* [EXERCISE REQUIREMENTS]: Filter the entries beneath this task, copying only the lines that hold the word "mixed".

* [DATASET]:
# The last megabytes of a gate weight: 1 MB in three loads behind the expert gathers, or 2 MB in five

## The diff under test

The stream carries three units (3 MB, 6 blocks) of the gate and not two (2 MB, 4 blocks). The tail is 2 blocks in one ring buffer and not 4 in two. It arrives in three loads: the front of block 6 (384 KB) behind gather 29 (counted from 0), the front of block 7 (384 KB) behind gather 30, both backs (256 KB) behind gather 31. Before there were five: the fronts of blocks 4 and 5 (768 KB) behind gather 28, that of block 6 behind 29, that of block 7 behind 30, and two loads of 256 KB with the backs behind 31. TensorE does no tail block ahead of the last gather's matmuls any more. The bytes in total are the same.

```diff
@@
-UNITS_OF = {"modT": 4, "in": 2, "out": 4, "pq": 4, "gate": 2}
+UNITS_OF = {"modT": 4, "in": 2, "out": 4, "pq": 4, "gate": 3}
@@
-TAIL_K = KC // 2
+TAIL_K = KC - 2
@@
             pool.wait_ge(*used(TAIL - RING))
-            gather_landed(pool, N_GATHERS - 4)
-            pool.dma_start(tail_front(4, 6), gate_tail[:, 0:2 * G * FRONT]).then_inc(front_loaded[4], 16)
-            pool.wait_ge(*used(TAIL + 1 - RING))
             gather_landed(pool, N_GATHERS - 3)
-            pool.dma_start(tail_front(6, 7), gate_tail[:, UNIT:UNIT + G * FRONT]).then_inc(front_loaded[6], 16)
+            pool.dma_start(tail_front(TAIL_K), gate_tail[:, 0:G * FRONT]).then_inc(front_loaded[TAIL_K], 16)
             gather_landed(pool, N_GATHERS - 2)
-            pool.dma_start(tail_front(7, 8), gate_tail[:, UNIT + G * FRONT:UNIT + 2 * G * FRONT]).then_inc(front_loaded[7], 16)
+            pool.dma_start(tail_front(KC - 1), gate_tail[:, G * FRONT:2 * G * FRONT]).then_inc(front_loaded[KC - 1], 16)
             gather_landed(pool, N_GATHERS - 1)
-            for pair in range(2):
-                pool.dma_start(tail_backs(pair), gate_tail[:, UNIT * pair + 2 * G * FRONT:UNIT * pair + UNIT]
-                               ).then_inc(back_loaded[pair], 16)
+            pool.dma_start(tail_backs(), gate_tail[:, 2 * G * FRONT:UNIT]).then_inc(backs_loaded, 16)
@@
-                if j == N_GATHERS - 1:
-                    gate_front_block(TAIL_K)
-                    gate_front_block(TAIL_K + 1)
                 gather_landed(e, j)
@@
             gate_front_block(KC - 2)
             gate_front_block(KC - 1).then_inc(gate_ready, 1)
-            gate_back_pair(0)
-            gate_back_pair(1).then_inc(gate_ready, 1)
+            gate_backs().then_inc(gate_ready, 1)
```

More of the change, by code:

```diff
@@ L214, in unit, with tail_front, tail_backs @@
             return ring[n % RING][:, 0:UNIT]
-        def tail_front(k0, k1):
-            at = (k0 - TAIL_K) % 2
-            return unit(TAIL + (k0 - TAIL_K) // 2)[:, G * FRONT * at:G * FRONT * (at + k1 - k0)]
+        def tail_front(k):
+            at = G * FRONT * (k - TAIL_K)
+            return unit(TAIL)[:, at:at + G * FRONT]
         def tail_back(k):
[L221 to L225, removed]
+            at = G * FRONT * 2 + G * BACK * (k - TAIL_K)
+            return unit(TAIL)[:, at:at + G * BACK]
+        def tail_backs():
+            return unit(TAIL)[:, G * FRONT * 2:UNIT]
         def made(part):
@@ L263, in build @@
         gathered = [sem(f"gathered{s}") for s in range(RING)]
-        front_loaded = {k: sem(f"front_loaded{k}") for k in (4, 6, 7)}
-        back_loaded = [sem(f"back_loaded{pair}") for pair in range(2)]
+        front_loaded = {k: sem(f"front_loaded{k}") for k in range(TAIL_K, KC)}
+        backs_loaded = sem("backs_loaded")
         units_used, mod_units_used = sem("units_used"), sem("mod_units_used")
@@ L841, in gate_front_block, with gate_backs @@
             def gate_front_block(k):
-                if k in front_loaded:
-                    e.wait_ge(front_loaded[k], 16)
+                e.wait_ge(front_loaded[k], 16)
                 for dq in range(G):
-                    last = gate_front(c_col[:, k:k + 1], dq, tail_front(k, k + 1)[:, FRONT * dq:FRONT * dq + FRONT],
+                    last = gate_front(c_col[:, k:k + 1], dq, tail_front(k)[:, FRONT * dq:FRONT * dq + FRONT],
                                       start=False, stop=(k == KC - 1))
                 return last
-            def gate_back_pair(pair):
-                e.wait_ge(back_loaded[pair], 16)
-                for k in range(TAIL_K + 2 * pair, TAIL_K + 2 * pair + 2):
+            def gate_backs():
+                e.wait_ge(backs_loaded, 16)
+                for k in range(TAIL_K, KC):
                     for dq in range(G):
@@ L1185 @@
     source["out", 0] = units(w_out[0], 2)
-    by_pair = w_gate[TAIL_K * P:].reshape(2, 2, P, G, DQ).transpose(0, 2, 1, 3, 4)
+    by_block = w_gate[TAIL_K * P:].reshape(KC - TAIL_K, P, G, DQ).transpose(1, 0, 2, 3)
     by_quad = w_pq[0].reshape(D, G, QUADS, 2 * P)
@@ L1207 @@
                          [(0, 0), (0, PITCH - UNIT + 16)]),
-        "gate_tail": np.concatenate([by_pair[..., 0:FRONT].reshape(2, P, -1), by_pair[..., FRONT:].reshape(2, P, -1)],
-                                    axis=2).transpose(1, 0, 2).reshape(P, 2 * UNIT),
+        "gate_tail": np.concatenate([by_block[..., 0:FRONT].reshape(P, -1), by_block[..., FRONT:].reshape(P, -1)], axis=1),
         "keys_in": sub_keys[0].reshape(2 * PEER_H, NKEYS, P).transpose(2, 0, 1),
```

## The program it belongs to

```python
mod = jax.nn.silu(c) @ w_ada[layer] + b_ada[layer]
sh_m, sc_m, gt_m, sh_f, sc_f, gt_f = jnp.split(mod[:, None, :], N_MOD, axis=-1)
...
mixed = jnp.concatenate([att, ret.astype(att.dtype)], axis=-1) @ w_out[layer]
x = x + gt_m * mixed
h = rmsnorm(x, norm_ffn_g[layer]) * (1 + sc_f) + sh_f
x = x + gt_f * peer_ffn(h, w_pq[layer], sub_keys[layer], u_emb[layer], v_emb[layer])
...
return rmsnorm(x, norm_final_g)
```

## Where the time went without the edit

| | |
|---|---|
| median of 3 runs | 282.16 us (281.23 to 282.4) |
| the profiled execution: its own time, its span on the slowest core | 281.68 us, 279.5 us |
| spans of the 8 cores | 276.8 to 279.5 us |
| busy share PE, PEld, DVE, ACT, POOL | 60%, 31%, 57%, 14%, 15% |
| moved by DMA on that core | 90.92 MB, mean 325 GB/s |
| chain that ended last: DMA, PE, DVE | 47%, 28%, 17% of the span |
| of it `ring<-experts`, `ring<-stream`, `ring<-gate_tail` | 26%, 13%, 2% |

* [TASK ANSWER]:
mixed = jnp.concatenate([att, ret.astype(att.dtype)], axis=-1) @ w_out[layer]
x = x + gt_m * mixed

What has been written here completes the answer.